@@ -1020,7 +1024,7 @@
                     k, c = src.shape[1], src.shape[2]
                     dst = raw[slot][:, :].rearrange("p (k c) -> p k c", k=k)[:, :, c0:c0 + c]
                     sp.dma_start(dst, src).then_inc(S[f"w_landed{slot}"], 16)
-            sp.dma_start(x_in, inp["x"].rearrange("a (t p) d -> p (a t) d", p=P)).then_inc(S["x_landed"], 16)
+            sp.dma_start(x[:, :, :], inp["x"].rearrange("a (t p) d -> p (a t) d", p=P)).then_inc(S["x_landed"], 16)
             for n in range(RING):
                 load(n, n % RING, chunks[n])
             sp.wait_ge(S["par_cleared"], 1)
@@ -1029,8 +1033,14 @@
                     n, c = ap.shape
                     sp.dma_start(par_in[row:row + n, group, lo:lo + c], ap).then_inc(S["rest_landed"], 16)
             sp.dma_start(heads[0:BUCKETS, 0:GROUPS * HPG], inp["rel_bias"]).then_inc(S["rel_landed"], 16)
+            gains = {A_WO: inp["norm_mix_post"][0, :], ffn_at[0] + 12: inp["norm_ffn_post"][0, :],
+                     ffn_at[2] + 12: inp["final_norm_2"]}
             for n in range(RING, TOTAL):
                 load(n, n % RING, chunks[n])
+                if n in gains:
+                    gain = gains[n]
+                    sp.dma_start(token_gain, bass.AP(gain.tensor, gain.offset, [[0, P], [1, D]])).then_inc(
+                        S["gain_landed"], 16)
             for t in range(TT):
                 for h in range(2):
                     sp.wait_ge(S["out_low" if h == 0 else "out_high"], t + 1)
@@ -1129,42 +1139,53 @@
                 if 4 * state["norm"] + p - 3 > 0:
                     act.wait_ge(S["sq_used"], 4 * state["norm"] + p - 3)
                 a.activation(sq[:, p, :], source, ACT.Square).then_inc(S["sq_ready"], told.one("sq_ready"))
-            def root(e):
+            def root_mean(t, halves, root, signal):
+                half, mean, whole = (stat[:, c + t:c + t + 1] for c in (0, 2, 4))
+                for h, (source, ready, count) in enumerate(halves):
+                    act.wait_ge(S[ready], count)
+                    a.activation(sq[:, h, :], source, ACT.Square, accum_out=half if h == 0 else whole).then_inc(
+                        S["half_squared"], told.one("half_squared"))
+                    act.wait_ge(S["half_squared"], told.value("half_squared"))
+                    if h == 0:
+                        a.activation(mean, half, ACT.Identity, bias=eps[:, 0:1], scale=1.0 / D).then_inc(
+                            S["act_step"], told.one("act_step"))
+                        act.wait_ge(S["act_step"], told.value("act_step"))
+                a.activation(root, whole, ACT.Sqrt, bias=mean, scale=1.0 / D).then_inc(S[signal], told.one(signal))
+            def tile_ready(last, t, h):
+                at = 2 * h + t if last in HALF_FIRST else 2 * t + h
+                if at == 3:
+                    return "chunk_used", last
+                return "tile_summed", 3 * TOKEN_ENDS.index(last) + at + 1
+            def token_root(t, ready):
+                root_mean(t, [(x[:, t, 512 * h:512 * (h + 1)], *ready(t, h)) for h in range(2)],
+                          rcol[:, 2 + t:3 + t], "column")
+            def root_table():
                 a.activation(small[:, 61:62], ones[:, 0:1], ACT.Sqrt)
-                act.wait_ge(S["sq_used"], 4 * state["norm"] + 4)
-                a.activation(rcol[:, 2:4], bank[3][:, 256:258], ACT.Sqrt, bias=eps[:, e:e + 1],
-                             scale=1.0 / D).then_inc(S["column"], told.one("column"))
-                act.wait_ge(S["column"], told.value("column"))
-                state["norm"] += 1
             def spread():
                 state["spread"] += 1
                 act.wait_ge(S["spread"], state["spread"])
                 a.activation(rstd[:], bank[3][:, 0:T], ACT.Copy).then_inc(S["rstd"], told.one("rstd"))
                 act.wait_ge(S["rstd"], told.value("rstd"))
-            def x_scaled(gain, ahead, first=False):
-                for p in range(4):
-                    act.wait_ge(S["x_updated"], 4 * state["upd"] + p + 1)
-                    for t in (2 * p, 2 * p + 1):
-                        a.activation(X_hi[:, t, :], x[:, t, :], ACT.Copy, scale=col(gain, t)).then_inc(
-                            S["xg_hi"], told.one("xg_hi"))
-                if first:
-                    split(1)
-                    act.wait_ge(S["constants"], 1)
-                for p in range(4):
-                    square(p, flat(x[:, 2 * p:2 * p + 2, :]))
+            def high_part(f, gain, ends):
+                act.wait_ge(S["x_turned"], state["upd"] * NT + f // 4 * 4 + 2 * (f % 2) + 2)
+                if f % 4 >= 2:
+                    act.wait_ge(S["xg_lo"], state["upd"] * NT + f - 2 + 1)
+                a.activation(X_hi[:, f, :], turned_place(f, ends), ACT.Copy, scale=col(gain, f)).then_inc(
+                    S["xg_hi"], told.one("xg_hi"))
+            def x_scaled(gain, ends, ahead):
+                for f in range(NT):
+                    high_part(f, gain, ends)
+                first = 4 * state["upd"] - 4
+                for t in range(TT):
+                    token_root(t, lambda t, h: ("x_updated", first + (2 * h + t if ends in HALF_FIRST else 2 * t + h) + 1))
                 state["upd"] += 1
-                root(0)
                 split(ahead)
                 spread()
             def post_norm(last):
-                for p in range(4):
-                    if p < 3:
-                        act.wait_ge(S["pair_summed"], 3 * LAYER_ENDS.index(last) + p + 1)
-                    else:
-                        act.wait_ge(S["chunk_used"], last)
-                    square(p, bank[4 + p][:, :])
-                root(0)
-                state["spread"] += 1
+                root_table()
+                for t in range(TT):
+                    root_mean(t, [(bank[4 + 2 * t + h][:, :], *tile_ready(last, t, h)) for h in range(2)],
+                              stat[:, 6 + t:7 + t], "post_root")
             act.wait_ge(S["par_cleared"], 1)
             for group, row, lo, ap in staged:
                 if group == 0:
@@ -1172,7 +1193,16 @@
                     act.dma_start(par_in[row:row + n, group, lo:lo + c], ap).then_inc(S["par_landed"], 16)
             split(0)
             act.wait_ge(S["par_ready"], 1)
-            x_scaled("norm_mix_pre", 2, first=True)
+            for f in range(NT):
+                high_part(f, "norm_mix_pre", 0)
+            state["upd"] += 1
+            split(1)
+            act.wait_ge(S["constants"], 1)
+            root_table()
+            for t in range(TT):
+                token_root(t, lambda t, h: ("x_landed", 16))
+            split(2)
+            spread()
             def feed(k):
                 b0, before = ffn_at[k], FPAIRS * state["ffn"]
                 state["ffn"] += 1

━━━━━━━━━━━━━━━━

**Description of the task**
From the entries above, write out only the lines starting at the line that holds "root_mean(t, [(bank[4 +" and ending at the line that holds "-1172,7 +1193,16 @@", keeping both and matching them exactly.

**Result**
+                    root_mean(t, [(bank[4 + 2 * t + h][:, :], *tile_ready(last, t, h)) for h in range(2)],
+                              stat[:, 6 + t:7 + t], "post_root")
             act.wait_ge(S["par_cleared"], 1)
             for group, row, lo, ap in staged:
                 if group == 0:
@@ -1172,7 +1193,16 @@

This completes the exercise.